### YOUR INSTRUCTIONS
Search the records below for the line containing "-942,7 +948,7 @@". Write out that line and every line after it exactly as written.

### MATERIAL TO PROCESS
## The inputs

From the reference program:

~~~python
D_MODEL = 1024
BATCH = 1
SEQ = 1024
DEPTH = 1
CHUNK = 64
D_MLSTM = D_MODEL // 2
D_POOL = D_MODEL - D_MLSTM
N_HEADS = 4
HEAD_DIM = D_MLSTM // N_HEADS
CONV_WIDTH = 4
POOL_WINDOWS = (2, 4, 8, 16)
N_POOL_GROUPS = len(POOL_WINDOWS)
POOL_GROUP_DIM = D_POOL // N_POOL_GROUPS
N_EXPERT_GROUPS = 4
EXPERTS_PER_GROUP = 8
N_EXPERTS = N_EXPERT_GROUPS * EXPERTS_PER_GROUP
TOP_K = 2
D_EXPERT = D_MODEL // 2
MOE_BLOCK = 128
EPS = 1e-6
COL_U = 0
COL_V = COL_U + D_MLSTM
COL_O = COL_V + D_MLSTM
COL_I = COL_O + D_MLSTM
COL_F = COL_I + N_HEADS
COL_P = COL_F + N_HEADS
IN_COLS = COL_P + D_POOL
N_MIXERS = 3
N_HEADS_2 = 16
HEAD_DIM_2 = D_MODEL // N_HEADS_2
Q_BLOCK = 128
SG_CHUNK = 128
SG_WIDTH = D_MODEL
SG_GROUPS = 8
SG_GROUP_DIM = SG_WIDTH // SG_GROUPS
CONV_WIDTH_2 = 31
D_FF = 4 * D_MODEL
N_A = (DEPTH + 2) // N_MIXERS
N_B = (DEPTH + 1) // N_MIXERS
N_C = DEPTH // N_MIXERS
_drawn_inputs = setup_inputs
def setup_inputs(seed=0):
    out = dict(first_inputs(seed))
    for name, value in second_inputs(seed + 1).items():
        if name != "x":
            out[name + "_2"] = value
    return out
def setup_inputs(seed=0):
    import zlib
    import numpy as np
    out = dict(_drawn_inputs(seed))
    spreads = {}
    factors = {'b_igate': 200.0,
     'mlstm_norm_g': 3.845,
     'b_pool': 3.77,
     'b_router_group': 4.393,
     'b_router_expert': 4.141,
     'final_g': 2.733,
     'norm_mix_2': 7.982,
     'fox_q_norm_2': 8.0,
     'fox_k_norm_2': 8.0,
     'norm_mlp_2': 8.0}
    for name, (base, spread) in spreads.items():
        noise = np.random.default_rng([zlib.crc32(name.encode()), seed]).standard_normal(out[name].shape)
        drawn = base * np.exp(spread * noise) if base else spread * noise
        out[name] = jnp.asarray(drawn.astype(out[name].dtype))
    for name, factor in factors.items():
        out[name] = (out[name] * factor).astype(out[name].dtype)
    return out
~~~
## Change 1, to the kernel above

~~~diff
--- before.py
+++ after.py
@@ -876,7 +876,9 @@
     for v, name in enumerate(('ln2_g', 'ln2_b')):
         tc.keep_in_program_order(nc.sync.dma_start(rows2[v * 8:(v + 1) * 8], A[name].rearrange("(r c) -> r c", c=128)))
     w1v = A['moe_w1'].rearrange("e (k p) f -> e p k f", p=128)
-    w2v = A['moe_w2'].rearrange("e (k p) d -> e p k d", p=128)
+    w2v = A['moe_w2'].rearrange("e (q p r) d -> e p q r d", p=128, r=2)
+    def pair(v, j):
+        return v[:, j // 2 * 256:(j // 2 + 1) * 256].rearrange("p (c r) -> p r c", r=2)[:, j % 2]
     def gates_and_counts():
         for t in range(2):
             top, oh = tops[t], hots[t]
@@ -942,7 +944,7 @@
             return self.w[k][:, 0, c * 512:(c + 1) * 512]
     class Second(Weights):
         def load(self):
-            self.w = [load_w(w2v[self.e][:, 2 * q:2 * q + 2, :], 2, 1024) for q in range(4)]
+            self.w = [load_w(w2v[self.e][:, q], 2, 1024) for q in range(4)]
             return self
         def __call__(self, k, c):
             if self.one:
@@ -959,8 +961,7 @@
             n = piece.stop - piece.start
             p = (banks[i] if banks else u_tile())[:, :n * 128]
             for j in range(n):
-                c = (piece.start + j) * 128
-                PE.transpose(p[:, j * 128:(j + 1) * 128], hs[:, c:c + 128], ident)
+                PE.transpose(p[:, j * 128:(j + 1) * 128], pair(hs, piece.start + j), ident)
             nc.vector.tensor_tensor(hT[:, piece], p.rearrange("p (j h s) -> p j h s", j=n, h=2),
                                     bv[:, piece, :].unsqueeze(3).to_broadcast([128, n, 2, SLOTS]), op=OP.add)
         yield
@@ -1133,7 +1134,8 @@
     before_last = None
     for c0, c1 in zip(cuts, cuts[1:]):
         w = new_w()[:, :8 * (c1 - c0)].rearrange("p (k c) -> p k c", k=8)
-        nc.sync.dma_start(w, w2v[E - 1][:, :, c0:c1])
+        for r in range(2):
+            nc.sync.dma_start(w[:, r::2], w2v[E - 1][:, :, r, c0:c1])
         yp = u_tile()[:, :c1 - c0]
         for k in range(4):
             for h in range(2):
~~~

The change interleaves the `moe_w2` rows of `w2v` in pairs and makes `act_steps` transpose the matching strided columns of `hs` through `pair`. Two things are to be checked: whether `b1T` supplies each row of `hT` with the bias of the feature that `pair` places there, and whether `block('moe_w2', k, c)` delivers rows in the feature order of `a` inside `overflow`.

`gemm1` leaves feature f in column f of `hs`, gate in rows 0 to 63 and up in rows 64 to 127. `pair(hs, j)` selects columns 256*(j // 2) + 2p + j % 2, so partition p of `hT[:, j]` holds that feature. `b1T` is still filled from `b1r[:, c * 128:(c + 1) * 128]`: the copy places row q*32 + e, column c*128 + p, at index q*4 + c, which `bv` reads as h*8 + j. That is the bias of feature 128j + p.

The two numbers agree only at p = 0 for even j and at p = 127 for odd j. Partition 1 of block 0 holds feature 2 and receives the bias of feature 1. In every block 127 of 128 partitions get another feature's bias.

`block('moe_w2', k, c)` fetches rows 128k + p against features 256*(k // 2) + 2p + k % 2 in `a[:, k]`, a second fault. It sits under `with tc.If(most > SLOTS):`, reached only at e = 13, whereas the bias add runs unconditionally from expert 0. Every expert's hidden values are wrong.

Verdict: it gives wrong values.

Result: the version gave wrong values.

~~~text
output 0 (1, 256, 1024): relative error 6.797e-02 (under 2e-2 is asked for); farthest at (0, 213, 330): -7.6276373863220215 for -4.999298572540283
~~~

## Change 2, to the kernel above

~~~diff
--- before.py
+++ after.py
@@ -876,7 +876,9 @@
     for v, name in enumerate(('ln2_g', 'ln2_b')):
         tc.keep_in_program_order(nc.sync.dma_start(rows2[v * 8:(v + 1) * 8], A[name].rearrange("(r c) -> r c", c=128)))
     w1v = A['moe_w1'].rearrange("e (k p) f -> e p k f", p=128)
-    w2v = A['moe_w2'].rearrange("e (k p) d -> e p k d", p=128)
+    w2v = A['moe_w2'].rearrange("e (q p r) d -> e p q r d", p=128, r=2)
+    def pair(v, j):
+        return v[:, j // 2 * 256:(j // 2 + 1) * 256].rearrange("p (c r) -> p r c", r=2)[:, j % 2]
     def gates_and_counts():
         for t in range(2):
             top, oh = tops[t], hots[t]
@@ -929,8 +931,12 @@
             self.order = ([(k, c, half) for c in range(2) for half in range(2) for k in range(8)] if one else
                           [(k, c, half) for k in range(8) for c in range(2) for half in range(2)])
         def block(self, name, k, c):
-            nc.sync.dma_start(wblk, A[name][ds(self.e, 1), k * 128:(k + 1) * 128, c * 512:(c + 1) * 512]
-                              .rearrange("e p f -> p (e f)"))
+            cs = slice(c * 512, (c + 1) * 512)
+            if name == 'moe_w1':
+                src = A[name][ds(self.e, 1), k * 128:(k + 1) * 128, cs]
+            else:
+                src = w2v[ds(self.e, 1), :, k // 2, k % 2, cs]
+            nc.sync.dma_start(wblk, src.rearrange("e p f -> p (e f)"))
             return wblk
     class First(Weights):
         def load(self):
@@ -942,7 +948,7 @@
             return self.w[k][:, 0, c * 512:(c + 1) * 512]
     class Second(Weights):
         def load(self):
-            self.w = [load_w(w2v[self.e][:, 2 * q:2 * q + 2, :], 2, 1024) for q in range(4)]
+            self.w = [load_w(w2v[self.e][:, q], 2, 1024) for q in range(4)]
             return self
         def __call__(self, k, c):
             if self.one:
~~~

### RESPONSE TO THIS TASK
@@ -942,7 +948,7 @@
             return self.w[k][:, 0, c * 512:(c + 1) * 512]
     class Second(Weights):
         def load(self):
-            self.w = [load_w(w2v[self.e][:, 2 * q:2 * q + 2, :], 2, 1024) for q in range(4)]
+            self.w = [load_w(w2v[self.e][:, q], 2, 1024) for q in range(4)]
             return self
         def __call__(self, k, c):
             if self.one:
~~~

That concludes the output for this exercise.